BEGIN

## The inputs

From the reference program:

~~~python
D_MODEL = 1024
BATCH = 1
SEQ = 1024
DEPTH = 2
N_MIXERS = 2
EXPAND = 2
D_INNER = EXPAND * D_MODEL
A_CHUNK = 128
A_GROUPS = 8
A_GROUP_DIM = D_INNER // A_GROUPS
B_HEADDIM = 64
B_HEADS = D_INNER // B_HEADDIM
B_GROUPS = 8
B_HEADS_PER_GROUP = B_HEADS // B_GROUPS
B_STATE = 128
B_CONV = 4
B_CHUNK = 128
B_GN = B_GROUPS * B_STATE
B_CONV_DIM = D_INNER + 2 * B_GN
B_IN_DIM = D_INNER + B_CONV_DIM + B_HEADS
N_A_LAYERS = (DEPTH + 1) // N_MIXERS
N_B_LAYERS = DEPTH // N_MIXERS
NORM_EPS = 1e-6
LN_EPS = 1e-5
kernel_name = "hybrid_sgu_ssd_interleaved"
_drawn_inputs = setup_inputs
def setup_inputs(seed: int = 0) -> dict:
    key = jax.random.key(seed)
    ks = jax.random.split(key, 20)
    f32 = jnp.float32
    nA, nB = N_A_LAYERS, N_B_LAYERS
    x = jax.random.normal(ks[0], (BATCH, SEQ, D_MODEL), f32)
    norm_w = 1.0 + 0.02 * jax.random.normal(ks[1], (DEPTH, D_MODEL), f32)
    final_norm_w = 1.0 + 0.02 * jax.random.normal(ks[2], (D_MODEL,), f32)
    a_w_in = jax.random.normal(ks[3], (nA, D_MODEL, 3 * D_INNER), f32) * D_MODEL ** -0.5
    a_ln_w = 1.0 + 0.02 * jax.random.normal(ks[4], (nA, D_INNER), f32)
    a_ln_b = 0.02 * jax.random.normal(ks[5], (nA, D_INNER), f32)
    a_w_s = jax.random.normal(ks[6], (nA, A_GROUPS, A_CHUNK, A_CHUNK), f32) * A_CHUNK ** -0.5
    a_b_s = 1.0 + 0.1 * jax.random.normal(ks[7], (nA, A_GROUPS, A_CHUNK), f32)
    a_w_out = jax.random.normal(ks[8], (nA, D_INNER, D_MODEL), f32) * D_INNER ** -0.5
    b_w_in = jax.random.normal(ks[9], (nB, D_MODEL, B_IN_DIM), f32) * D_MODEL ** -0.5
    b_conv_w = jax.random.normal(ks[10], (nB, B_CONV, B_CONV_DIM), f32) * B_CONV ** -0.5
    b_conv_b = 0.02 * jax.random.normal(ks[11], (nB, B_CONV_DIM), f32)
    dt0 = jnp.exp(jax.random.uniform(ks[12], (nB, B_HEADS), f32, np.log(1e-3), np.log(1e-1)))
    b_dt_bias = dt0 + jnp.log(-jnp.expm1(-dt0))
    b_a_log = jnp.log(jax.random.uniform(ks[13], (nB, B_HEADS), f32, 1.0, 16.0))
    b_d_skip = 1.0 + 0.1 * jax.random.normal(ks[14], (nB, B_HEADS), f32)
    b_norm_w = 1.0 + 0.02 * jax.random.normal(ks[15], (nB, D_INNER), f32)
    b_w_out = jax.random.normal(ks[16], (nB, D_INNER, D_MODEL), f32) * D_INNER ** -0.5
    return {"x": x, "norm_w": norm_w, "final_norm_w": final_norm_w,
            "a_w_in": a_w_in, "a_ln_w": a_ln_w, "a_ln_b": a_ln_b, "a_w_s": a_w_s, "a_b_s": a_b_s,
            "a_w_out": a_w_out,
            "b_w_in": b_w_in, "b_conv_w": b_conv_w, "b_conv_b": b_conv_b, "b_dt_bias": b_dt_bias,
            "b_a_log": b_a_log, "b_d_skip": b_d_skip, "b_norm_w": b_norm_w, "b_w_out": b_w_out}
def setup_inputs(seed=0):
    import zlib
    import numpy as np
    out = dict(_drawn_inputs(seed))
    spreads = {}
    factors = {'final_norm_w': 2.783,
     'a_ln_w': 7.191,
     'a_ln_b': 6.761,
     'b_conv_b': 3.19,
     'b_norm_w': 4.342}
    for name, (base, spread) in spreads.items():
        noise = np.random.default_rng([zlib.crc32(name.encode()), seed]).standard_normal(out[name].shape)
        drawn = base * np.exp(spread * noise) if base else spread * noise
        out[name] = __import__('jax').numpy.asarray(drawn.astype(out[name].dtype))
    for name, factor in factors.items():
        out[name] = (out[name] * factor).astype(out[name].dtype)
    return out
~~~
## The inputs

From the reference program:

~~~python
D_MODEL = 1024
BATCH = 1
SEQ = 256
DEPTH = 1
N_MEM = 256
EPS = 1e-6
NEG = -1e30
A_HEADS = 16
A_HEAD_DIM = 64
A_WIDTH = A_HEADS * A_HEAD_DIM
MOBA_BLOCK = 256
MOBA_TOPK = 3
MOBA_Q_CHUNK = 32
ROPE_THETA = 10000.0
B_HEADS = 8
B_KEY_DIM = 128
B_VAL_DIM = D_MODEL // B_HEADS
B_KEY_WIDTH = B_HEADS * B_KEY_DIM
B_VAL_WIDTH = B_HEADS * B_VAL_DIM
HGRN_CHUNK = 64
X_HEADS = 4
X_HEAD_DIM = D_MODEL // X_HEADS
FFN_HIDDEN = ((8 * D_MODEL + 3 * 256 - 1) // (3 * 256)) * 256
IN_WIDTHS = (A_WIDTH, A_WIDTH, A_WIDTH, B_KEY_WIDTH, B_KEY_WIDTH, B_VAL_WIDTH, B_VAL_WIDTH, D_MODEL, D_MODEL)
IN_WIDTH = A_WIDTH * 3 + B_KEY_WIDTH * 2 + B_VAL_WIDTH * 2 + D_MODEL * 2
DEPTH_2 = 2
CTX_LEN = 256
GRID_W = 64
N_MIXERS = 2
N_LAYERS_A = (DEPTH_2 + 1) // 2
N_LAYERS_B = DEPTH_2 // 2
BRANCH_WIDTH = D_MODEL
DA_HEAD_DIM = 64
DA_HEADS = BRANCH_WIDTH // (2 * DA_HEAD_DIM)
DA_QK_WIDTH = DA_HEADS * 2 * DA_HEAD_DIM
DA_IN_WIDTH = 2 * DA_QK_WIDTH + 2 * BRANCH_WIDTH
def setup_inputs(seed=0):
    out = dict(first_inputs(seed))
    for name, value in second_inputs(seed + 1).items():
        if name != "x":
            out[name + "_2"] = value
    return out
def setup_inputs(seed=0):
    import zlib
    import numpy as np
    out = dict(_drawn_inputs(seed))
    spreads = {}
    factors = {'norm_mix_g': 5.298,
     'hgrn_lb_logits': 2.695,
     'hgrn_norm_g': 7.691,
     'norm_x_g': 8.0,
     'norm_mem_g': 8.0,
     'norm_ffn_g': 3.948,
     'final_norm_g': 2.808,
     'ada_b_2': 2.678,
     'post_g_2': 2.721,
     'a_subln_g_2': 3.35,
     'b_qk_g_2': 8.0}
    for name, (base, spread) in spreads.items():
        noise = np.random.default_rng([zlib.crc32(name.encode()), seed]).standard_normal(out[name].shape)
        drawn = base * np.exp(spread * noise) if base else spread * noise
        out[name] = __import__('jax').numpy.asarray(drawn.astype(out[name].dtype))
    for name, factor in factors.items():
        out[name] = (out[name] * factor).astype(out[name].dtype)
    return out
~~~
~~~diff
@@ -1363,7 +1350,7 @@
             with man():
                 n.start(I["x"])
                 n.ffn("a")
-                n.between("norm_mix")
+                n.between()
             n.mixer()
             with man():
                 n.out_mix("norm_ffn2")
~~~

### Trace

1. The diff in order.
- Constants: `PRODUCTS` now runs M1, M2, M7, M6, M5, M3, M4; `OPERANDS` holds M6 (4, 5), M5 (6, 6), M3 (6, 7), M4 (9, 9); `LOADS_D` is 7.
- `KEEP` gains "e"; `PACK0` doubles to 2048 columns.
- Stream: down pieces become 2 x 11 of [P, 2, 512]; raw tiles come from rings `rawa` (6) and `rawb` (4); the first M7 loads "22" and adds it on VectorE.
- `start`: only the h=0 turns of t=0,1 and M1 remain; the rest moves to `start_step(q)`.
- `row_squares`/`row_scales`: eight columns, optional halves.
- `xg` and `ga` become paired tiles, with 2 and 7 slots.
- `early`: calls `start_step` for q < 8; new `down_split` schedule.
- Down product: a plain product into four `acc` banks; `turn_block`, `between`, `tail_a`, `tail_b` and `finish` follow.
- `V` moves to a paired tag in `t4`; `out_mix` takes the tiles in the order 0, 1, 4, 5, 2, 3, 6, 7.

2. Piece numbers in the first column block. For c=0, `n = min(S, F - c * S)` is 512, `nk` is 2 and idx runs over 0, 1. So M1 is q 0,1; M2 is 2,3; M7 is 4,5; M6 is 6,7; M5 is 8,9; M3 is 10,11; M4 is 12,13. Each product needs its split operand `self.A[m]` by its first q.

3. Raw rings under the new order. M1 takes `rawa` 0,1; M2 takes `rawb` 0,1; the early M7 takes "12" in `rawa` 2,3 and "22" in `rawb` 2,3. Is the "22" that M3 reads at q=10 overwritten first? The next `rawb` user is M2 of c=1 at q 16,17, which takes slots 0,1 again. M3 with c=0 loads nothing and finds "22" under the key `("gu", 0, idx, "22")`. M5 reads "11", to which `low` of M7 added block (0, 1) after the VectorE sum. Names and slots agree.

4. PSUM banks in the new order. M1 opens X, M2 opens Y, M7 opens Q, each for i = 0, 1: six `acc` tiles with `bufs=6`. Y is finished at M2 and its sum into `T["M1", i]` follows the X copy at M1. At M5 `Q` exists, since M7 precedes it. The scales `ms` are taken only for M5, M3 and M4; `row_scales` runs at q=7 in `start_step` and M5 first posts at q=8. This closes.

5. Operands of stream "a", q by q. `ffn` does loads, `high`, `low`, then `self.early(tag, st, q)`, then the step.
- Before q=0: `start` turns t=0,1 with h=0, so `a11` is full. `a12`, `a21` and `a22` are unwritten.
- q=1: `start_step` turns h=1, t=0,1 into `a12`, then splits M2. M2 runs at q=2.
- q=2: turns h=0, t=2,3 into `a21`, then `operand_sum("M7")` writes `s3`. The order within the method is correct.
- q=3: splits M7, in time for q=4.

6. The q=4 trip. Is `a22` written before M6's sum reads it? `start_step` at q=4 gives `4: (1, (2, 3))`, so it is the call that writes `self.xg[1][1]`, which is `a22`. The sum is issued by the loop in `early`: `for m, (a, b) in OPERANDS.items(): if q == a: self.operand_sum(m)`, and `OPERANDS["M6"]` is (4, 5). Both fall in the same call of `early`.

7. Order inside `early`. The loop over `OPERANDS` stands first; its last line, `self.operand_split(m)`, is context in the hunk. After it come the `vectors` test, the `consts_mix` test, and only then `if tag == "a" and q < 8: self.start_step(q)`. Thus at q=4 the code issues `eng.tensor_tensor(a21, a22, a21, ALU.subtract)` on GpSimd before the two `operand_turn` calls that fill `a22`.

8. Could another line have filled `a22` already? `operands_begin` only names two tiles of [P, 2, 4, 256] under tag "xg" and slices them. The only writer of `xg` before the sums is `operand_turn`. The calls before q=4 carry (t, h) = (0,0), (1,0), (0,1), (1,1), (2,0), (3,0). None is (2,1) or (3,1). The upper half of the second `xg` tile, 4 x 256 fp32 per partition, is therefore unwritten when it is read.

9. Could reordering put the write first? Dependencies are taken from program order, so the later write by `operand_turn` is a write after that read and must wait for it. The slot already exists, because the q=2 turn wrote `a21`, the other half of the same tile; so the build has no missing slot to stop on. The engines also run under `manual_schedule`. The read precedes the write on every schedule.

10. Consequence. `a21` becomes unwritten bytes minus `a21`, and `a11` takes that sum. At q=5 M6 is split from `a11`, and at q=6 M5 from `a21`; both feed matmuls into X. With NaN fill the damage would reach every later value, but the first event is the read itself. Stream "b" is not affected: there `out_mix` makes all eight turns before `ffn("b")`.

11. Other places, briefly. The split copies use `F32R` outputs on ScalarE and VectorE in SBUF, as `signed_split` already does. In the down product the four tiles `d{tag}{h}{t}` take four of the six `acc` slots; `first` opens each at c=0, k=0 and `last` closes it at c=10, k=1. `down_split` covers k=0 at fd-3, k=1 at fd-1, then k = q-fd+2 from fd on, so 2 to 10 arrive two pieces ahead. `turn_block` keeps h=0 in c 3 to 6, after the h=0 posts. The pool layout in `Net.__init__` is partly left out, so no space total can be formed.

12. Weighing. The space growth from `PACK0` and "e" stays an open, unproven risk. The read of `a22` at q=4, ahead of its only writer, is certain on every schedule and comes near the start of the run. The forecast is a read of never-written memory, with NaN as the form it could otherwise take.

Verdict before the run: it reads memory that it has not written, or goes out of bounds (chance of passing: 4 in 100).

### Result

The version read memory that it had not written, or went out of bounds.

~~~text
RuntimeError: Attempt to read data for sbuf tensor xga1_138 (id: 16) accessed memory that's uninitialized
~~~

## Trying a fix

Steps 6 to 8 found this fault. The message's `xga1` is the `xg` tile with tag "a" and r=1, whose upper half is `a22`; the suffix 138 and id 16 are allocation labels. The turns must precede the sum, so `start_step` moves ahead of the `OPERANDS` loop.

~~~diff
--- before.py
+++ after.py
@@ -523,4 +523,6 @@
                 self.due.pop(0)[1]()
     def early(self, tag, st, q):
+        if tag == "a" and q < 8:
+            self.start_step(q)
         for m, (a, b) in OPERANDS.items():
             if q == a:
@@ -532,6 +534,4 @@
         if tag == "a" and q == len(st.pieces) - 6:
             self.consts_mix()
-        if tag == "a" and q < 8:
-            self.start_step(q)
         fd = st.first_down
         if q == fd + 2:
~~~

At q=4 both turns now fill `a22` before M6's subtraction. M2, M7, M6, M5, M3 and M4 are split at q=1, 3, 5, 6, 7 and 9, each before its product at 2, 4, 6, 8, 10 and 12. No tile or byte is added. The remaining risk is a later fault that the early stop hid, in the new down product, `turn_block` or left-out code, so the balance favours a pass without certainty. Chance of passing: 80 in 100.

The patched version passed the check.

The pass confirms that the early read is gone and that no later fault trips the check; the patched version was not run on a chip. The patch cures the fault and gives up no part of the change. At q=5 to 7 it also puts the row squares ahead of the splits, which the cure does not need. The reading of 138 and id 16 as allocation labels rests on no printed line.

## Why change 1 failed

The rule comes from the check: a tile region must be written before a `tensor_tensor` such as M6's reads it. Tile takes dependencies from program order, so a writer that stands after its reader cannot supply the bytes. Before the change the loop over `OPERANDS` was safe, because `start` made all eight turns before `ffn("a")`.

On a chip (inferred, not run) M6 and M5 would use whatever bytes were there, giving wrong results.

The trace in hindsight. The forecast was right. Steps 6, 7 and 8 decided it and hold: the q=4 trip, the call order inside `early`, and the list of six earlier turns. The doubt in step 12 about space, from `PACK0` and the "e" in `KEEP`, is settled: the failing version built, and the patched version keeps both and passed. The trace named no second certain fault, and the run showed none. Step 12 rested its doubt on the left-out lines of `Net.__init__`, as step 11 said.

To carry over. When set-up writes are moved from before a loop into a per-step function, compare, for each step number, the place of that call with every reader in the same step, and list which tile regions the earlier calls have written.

END
BEGIN

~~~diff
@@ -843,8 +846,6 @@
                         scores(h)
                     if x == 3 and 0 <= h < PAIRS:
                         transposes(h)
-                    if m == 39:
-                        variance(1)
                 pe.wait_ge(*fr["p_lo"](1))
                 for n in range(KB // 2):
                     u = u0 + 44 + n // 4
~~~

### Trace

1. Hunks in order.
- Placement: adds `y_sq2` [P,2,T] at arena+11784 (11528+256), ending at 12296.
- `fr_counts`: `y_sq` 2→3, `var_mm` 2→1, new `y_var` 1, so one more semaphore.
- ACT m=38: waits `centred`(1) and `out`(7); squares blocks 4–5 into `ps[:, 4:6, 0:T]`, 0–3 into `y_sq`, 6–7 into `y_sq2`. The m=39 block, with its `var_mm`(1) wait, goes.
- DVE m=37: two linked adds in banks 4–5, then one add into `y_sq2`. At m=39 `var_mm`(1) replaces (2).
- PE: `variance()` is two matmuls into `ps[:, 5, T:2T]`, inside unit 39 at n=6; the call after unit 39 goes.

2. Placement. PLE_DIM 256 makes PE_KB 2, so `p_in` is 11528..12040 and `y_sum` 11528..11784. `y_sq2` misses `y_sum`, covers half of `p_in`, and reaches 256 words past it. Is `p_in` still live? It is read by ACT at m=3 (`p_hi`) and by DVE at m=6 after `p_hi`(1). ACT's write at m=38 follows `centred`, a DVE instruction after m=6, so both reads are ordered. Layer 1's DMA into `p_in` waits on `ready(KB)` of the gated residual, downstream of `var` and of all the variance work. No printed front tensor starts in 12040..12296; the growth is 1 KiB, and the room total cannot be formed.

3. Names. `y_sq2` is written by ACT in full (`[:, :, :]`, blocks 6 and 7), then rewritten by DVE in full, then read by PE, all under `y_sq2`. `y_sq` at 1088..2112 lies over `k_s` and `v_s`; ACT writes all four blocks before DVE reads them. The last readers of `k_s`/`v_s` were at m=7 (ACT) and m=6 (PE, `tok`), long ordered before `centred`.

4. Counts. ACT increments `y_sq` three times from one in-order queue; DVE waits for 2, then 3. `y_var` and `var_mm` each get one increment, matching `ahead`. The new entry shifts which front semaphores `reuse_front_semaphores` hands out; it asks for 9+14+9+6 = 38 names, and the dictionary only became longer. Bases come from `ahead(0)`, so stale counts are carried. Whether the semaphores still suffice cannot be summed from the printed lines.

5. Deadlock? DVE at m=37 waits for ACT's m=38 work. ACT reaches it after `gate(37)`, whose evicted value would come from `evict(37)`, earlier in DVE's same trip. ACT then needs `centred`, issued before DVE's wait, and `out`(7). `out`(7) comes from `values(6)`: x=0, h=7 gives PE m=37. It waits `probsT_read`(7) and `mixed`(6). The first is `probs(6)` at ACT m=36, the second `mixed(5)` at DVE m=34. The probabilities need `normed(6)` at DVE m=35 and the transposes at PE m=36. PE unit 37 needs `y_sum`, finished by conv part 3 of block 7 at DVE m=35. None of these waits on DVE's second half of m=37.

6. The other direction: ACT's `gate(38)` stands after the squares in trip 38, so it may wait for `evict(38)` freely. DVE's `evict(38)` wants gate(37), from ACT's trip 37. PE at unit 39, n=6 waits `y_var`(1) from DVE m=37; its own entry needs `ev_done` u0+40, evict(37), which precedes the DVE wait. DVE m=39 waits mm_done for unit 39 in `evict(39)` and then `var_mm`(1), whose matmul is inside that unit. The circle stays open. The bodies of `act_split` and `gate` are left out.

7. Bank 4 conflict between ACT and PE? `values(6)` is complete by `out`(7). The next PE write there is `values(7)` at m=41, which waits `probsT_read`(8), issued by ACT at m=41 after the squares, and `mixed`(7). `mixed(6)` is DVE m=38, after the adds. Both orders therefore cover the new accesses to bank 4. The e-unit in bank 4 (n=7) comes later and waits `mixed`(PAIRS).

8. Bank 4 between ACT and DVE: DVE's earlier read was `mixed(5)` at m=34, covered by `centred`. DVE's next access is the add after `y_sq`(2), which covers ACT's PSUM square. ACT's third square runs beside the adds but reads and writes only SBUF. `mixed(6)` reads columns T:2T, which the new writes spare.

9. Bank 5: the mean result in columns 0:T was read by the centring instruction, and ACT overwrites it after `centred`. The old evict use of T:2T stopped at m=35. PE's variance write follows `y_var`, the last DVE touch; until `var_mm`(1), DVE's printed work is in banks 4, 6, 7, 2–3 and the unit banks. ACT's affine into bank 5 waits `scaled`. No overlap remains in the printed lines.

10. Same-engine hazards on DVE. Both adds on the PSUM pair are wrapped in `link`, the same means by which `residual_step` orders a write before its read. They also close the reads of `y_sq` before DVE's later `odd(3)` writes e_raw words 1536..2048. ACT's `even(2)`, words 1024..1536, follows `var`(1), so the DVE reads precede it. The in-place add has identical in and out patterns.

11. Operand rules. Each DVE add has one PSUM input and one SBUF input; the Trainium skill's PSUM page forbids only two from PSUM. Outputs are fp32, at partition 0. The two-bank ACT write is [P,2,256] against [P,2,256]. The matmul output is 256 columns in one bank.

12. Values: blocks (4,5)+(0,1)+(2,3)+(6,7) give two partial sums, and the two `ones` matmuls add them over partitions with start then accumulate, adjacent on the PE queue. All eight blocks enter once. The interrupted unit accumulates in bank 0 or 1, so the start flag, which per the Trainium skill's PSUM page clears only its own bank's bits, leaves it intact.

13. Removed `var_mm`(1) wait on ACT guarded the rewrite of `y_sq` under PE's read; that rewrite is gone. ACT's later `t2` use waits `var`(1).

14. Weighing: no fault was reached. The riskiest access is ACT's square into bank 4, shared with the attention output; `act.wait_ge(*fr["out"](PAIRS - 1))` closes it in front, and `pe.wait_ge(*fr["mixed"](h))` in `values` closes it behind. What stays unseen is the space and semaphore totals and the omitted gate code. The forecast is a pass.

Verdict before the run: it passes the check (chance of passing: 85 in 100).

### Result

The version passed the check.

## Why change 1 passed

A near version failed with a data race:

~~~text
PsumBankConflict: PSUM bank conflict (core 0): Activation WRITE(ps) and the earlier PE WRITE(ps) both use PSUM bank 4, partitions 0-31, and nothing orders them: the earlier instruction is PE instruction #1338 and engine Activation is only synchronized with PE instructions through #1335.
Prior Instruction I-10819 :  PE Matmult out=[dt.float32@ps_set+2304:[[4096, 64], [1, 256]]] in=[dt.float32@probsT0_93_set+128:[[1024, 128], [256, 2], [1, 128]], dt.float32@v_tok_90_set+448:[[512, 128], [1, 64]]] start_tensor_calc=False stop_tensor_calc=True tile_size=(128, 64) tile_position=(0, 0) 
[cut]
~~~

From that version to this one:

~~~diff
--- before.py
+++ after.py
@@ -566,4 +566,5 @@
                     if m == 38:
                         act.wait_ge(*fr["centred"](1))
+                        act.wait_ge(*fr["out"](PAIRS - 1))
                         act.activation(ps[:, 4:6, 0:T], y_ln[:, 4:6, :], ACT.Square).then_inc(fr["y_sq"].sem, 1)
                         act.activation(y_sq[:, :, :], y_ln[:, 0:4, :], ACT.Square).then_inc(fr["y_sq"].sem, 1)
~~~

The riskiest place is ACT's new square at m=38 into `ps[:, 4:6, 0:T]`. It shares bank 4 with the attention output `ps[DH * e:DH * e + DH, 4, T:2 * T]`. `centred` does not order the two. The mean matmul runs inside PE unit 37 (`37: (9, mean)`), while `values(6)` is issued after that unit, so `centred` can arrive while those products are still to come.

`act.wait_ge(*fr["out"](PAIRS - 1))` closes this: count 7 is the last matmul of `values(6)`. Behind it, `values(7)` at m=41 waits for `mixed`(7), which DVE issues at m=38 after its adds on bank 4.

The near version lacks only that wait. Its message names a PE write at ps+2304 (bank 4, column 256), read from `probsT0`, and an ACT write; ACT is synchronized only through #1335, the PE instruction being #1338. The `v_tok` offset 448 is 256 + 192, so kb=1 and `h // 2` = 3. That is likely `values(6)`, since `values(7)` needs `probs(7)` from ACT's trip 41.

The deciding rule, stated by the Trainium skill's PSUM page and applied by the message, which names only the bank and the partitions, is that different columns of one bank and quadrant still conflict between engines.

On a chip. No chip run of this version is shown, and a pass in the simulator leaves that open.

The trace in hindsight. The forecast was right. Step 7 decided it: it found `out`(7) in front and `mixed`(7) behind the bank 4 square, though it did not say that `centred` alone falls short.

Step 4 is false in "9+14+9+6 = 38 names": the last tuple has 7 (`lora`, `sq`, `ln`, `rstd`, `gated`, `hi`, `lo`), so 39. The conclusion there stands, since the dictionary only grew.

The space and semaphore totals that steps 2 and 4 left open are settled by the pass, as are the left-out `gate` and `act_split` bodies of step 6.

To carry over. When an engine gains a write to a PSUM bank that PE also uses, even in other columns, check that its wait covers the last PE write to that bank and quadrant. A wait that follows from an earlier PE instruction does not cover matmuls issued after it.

END

Exercise objective>
Reproduce, word for word and in full, only the lines above that start at the line with "to 2048 columns." and run through the line with "5, 2, 3, 6, 7.", both ends included.

Answer section>
- `KEEP` gains "e"; `PACK0` doubles to 2048 columns.
- Stream: down pieces become 2 x 11 of [P, 2, 512]; raw tiles come from rings `rawa` (6) and `rawb` (4); the first M7 loads "22" and adds it on VectorE.
- `start`: only the h=0 turns of t=0,1 and M1 remain; the rest moves to `start_step(q)`.
- `row_squares`/`row_scales`: eight columns, optional halves.
- `xg` and `ga` become paired tiles, with 2 and 7 slots.
- `early`: calls `start_step` for q < 8; new `down_split` schedule.
- Down product: a plain product into four `acc` banks; `turn_block`, `between`, `tail_a`, `tail_b` and `finish` follow.
- `V` moves to a paired tag in `t4`; `out_mix` takes the tiles in the order 0, 1, 4, 5, 2, 3, 6, 7.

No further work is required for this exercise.